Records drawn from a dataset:

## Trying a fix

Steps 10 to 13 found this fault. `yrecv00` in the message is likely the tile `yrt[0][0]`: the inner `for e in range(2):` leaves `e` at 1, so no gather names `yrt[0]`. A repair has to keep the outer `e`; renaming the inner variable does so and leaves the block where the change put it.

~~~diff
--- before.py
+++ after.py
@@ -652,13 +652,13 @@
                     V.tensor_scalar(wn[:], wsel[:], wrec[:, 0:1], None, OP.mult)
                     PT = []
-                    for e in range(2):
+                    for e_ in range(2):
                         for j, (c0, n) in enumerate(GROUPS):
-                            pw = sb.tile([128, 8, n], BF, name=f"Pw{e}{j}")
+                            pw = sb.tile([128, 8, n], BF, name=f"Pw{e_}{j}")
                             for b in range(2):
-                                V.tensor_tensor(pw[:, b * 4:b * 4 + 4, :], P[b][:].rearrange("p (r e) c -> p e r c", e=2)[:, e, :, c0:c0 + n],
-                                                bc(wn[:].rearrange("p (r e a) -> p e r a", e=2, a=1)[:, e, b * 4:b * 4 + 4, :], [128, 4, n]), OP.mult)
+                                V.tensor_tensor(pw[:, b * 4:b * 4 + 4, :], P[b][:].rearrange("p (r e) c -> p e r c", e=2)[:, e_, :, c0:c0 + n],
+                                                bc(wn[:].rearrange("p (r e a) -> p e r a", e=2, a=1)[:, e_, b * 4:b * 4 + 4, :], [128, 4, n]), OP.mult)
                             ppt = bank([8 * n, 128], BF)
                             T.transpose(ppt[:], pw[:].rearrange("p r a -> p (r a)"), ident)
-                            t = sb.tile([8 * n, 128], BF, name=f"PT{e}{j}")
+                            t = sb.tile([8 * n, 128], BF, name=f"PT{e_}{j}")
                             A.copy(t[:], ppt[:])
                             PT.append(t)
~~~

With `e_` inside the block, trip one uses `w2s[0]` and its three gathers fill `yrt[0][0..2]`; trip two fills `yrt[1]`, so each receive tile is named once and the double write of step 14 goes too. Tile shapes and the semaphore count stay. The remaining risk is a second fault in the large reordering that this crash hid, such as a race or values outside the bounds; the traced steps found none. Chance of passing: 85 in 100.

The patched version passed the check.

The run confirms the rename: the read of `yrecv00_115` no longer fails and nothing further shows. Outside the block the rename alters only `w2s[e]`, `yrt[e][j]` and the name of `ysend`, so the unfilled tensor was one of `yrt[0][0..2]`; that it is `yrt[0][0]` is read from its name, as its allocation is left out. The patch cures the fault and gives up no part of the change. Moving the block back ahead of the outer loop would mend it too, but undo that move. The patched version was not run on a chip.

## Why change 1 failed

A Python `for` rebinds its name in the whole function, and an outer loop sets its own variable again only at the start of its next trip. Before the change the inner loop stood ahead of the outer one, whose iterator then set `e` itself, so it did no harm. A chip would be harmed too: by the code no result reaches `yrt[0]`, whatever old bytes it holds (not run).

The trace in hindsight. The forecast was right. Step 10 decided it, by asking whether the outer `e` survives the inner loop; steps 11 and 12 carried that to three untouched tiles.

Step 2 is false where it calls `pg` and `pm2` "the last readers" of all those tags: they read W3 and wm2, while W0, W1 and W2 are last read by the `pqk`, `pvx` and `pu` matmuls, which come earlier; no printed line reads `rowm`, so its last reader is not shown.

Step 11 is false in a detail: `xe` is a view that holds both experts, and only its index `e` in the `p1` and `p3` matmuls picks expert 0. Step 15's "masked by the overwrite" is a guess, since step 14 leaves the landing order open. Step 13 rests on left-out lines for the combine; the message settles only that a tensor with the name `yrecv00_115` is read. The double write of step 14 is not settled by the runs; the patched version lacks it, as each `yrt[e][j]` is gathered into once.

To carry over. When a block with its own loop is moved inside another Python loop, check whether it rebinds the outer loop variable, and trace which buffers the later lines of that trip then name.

**WHAT TO WORK ON:** Search the entries for the word "chip". Copy each line where it appears.

**TASK RESULT:**
The run confirms the rename: the read of `yrecv00_115` no longer fails and nothing further shows. Outside the block the rename alters only `w2s[e]`, `yrt[e][j]` and the name of `ysend`, so the unfilled tensor was one of `yrt[0][0..2]`; that it is `yrt[0][0]` is read from its name, as its allocation is left out. The patch cures the fault and gives up no part of the change. Moving the block back ahead of the outer loop would mend it too, but undo that move. The patched version was not run on a chip.
A Python `for` rebinds its name in the whole function, and an outer loop sets its own variable again only at the start of its next trip. Before the change the inner loop stood ahead of the outer one, whose iterator then set `e` itself, so it did no harm. A chip would be harmed too: by the code no result reaches `yrt[0]`, whatever old bytes it holds (not run).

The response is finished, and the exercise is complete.